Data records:
»»
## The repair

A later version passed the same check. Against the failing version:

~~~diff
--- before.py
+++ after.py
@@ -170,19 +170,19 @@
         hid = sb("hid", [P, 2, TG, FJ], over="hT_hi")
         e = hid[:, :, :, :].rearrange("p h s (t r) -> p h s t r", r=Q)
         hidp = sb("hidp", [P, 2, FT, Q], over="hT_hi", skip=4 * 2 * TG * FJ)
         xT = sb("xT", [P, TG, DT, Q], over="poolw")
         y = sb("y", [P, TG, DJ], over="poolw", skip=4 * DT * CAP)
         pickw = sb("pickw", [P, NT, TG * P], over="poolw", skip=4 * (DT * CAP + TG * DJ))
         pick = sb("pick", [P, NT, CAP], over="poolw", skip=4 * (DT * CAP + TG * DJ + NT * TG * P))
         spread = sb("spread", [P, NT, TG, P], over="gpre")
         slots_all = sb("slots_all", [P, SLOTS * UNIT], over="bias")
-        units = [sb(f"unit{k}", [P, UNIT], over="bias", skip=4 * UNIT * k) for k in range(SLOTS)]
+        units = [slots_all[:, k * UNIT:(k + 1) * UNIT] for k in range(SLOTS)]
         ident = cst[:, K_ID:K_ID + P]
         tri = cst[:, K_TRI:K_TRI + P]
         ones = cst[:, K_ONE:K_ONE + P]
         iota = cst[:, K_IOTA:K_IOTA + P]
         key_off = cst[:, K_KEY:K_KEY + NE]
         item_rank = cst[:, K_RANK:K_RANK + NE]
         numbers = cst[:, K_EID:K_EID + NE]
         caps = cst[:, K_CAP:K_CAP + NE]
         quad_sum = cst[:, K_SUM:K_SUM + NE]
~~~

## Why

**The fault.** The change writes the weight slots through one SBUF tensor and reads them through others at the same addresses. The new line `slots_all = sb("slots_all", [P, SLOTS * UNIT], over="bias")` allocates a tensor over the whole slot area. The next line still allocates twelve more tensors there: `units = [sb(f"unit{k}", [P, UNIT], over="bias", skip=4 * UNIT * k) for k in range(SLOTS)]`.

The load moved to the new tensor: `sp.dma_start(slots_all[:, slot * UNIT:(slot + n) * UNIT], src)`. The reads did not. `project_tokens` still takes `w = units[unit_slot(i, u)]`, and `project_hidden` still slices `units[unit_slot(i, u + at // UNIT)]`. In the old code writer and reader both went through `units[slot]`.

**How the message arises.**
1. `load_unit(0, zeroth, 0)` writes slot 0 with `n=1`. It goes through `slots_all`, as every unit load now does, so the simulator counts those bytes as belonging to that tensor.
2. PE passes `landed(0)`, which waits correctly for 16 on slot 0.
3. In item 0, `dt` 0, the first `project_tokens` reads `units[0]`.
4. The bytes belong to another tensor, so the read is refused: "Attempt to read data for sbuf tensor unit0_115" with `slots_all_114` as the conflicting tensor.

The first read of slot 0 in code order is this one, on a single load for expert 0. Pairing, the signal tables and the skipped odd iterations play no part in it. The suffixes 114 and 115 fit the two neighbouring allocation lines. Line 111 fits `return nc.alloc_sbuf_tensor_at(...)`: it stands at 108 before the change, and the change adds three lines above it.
««
»»
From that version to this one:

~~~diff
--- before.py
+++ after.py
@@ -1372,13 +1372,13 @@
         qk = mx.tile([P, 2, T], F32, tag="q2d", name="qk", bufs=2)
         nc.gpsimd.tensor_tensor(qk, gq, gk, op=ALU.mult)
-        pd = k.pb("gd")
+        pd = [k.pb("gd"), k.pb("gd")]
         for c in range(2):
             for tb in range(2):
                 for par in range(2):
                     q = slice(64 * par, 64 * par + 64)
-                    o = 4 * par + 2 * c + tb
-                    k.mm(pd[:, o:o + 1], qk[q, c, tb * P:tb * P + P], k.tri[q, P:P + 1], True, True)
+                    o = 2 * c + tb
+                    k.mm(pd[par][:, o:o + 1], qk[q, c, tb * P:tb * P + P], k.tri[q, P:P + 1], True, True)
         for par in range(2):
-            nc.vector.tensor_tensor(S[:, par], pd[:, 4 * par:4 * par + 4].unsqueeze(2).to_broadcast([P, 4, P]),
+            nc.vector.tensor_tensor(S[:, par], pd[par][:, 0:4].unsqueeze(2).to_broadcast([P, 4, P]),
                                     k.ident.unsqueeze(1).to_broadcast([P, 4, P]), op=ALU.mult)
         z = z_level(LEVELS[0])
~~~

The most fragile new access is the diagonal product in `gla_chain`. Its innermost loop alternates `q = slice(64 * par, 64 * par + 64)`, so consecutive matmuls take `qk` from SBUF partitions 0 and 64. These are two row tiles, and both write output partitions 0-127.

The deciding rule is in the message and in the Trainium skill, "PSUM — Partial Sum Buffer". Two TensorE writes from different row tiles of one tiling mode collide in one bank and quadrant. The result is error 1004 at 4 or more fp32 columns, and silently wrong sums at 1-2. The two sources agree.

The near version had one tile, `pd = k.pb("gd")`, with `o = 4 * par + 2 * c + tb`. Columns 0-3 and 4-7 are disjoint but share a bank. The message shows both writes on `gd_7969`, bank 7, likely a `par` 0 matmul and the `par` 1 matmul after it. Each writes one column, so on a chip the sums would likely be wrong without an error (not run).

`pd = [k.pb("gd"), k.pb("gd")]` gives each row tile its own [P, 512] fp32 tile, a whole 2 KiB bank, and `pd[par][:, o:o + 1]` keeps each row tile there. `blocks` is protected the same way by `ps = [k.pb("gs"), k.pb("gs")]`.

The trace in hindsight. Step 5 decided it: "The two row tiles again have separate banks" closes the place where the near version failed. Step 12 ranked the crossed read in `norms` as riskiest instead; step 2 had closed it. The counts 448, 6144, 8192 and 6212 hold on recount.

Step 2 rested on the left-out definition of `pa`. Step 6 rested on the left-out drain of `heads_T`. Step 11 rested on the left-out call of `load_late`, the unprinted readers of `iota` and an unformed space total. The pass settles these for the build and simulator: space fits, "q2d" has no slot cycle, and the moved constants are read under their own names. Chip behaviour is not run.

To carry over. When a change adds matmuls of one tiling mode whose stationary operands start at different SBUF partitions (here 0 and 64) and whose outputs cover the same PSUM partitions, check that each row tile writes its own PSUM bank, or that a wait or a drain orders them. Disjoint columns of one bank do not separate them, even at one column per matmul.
««
Task to carry out:
The lines above starting at the one that contains "ident = cst[:, K_ID:K_ID + P]" and ending at the one that contains "fault.** The change" must be transcribed exactly, and no other lines may appear.

Exercise result:
         ident = cst[:, K_ID:K_ID + P]
         tri = cst[:, K_TRI:K_TRI + P]
         ones = cst[:, K_ONE:K_ONE + P]
         iota = cst[:, K_IOTA:K_IOTA + P]
         key_off = cst[:, K_KEY:K_KEY + NE]
         item_rank = cst[:, K_RANK:K_RANK + NE]
         numbers = cst[:, K_EID:K_EID + NE]
         caps = cst[:, K_CAP:K_CAP + NE]
         quad_sum = cst[:, K_SUM:K_SUM + NE]
~~~

## Why

**The fault.** The change writes the weight slots through one SBUF tensor and reads them through others at the same addresses. The new line `slots_all = sb("slots_all", [P, SLOTS * UNIT], over="bias")` allocates a tensor over the whole slot area. The next line still allocates twelve more tensors there: `units = [sb(f"unit{k}", [P, UNIT], over="bias", skip=4 * UNIT * k) for k in range(SLOTS)]`.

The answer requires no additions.